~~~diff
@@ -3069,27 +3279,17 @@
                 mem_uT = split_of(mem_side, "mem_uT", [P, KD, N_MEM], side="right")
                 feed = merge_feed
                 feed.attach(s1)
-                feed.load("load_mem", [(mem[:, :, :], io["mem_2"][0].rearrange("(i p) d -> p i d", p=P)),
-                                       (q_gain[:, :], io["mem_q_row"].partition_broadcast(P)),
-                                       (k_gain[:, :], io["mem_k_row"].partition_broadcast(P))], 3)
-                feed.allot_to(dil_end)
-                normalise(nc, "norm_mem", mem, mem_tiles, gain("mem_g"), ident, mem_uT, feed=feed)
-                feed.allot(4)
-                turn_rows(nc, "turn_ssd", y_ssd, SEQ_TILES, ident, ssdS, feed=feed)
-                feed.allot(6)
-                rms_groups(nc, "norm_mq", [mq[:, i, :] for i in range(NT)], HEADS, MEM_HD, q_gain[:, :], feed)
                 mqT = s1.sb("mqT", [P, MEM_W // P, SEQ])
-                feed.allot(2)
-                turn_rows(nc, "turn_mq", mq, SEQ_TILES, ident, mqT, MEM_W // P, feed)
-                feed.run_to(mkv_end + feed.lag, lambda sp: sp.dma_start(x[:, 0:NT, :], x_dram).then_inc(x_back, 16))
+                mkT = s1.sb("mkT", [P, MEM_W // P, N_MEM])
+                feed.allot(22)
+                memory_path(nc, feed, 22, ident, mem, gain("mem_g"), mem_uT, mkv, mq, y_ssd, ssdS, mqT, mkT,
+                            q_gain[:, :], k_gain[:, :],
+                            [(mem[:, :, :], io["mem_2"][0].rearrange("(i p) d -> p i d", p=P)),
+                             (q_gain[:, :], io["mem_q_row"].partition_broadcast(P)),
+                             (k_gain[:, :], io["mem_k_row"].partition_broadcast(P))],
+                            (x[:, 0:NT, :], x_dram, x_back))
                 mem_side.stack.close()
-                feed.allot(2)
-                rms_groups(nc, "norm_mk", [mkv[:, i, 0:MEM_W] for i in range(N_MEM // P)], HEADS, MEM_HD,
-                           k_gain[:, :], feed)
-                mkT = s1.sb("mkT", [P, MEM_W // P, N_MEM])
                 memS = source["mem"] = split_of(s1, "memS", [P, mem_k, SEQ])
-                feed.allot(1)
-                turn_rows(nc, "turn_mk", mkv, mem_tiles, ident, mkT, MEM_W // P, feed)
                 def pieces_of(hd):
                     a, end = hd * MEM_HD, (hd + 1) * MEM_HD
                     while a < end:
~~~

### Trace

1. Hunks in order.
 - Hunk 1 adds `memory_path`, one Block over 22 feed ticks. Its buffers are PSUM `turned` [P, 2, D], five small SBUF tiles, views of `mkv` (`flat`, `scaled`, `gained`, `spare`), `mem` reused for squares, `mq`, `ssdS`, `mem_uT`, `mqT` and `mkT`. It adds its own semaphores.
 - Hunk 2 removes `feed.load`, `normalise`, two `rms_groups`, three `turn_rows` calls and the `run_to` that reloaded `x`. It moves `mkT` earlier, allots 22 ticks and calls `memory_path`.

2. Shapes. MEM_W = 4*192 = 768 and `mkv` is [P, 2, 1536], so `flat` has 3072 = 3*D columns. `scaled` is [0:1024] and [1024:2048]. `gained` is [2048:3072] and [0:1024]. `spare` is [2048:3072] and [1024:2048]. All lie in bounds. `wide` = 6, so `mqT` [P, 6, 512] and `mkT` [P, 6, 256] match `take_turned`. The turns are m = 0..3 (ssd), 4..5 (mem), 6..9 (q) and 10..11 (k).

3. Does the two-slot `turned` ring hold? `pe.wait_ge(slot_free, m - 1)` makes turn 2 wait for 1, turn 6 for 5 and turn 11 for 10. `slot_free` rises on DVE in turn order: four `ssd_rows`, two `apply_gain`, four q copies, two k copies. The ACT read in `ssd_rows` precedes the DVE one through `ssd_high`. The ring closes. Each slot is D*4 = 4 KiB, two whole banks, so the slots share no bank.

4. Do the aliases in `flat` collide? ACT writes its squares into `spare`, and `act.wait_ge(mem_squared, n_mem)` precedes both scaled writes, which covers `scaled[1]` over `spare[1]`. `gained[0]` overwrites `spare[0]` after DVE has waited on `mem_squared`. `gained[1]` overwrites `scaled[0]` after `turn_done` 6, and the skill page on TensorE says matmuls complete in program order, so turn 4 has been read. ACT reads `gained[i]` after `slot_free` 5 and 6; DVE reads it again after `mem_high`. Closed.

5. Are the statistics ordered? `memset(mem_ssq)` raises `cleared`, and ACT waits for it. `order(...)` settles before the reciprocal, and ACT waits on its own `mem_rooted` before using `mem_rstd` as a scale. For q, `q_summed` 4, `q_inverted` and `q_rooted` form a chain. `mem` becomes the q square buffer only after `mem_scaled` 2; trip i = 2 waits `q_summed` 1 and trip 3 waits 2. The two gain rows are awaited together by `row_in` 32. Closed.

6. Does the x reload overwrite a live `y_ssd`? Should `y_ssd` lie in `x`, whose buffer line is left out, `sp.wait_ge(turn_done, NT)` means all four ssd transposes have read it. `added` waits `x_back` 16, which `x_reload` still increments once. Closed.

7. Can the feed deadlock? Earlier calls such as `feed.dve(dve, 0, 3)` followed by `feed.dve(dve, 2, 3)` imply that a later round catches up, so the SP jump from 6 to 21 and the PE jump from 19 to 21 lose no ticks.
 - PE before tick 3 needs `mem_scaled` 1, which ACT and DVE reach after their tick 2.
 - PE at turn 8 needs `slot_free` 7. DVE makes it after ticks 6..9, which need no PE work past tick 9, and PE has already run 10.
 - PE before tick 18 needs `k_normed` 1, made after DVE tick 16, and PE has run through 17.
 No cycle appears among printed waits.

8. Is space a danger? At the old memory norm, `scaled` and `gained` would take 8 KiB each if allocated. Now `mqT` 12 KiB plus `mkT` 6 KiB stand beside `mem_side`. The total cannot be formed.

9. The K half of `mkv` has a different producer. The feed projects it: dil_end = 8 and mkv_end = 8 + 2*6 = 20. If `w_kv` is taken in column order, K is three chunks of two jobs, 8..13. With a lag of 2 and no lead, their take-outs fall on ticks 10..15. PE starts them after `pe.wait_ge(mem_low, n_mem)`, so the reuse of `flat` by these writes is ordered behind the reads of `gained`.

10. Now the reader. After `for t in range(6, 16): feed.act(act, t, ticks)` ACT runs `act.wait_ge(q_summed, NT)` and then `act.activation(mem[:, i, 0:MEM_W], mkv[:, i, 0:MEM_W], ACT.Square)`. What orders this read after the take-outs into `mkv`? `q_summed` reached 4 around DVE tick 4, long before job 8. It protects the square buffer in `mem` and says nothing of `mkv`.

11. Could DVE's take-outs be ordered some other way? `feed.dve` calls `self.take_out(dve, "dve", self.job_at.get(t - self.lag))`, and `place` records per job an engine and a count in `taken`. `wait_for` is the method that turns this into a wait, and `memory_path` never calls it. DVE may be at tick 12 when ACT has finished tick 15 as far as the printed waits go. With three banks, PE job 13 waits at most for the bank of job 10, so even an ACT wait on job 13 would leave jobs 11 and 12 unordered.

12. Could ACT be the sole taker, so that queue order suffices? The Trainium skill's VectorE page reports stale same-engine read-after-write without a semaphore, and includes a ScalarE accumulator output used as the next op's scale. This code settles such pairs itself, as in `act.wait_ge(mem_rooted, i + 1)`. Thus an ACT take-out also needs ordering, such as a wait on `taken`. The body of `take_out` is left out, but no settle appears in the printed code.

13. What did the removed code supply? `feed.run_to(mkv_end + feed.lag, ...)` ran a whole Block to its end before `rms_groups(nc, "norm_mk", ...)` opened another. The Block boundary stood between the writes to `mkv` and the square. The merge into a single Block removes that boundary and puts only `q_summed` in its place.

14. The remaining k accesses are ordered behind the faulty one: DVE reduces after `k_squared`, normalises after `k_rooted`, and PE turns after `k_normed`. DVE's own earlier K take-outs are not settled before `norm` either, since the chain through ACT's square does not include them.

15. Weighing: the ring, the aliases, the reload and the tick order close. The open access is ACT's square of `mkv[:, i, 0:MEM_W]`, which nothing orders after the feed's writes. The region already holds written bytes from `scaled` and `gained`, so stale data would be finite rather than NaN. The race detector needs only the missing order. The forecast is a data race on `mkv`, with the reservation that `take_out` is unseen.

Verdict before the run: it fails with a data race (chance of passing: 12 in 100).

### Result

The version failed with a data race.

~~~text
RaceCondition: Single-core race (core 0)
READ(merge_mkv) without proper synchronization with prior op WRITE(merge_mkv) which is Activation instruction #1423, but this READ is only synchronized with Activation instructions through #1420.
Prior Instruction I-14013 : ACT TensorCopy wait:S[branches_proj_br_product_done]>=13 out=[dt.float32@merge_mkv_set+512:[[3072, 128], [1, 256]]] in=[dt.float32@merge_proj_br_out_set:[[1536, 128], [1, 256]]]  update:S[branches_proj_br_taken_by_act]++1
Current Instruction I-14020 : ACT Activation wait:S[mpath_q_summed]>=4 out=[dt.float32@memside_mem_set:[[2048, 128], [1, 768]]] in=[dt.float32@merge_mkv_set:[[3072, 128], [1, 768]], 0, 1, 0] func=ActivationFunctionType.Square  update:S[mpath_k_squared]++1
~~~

======

▸ TASK ITEM
The response must hold only the lines above from the line with "6. Does the" through the line with "8. Is space", each copied exactly, both ends kept.

▸ RESULT
6. Does the x reload overwrite a live `y_ssd`? Should `y_ssd` lie in `x`, whose buffer line is left out, `sp.wait_ge(turn_done, NT)` means all four ssd transposes have read it. `added` waits `x_back` 16, which `x_reload` still increments once. Closed.

7. Can the feed deadlock? Earlier calls such as `feed.dve(dve, 0, 3)` followed by `feed.dve(dve, 2, 3)` imply that a later round catches up, so the SP jump from 6 to 21 and the PE jump from 19 to 21 lose no ticks.
 - PE before tick 3 needs `mem_scaled` 1, which ACT and DVE reach after their tick 2.
 - PE at turn 8 needs `slot_free` 7. DVE makes it after ticks 6..9, which need no PE work past tick 9, and PE has already run 10.
 - PE before tick 18 needs `k_normed` 1, made after DVE tick 16, and PE has run through 17.
 No cycle appears among printed waits.

8. Is space a danger? At the old memory norm, `scaled` and `gained` would take 8 KiB each if allocated. Now `mqT` 12 KiB plus `mkT` 6 KiB stand beside `mem_side`. The total cannot be formed.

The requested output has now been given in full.